▶ **WHAT THE TASK REQUIRES**: Scan the data below. Pull out each line where "lines" occurs.

★ ★ ★ ★ ★ ★ ★

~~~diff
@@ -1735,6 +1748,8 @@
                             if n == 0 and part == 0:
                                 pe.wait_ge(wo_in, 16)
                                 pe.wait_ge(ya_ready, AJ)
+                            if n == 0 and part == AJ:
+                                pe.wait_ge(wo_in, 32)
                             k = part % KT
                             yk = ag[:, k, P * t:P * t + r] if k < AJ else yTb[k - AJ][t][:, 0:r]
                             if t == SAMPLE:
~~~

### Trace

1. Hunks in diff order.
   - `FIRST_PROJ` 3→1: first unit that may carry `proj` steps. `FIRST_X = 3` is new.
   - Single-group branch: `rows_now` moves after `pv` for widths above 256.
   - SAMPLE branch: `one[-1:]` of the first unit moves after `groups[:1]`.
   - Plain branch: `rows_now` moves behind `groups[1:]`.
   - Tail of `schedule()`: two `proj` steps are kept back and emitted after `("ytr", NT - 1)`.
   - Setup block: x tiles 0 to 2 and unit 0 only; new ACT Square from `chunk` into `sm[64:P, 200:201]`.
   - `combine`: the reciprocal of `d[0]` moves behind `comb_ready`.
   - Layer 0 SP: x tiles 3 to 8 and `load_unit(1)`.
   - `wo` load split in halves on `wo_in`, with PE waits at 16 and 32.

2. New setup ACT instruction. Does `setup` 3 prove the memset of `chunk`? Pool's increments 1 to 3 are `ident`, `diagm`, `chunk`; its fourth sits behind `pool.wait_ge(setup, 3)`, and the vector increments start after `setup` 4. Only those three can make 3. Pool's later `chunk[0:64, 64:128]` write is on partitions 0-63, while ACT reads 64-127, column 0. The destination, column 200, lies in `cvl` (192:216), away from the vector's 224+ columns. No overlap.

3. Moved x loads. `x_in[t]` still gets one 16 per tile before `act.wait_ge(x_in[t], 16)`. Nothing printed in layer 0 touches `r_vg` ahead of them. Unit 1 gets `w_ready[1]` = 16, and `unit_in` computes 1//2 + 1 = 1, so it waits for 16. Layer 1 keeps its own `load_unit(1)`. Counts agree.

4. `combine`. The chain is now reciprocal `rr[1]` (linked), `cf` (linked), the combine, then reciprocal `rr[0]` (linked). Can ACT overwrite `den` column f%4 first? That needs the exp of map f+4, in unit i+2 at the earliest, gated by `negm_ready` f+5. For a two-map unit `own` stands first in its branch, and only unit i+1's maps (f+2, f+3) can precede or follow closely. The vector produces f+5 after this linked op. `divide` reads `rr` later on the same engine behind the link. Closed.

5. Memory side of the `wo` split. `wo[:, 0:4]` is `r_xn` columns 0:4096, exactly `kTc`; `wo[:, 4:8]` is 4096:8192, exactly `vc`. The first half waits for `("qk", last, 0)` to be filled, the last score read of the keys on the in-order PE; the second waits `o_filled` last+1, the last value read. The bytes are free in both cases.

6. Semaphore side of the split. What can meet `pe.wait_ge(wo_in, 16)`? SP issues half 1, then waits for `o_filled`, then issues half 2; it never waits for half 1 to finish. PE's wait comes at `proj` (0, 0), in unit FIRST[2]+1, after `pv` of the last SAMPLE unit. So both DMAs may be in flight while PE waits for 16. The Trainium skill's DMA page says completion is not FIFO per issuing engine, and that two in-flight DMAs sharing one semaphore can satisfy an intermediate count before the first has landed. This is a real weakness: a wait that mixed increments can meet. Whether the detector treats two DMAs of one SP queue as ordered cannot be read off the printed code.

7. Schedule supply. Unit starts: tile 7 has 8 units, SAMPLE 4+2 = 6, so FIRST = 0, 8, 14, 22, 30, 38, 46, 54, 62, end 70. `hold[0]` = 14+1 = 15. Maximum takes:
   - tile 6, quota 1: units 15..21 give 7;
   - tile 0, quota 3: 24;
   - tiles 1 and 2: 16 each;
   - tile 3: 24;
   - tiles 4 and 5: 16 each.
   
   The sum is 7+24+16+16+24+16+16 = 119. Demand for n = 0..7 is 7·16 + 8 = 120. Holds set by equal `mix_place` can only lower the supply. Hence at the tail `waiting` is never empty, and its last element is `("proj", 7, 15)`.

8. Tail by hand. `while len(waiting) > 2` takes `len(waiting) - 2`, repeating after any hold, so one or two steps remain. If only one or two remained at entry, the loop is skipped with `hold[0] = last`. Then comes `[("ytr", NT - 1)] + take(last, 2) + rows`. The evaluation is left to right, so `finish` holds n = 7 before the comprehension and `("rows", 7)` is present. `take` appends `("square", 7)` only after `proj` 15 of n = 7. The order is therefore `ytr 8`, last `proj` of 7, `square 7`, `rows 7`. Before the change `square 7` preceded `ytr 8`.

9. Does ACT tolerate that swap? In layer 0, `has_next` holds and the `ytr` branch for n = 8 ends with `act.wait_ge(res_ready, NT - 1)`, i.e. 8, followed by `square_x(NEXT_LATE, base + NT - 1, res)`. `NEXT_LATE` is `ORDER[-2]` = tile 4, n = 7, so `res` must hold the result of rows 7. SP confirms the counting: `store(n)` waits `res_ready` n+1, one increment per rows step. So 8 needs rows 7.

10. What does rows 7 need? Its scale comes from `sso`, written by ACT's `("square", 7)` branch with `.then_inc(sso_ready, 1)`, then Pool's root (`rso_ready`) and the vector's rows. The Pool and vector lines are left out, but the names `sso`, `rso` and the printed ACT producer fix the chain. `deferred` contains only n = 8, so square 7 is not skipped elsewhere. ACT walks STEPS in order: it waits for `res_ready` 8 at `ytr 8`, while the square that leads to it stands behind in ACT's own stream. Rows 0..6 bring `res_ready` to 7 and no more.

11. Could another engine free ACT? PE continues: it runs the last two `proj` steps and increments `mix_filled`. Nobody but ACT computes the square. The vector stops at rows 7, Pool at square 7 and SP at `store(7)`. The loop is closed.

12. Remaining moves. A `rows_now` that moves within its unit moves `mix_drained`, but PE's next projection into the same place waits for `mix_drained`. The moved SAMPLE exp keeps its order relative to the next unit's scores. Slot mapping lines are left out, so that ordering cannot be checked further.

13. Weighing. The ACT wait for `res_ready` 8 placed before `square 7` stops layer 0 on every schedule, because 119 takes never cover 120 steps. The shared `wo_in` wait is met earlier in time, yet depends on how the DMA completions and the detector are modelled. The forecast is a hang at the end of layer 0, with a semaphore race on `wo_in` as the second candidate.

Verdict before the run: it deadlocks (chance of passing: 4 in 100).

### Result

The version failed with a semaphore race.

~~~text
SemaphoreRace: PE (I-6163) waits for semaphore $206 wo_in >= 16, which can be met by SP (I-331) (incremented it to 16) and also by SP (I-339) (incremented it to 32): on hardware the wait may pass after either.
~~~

★ ★ ★ ★ ★ ★ ★

▶ **PROBLEM SOLUTION**:
10. What does rows 7 need? Its scale comes from `sso`, written by ACT's `("square", 7)` branch with `.then_inc(sso_ready, 1)`, then Pool's root (`rso_ready`) and the vector's rows. The Pool and vector lines are left out, but the names `sso`, `rso` and the printed ACT producer fix the chain. `deferred` contains only n = 8, so square 7 is not skipped elsewhere. ACT walks STEPS in order: it waits for `res_ready` 8 at `ytr 8`, while the square that leads to it stands behind in ACT's own stream. Rows 0..6 bring `res_ready` to 7 and no more.
12. Remaining moves. A `rows_now` that moves within its unit moves `mix_drained`, but PE's next projection into the same place waits for `mix_drained`. The moved SAMPLE exp keeps its order relative to the next unit's scores. Slot mapping lines are left out, so that ordering cannot be checked further.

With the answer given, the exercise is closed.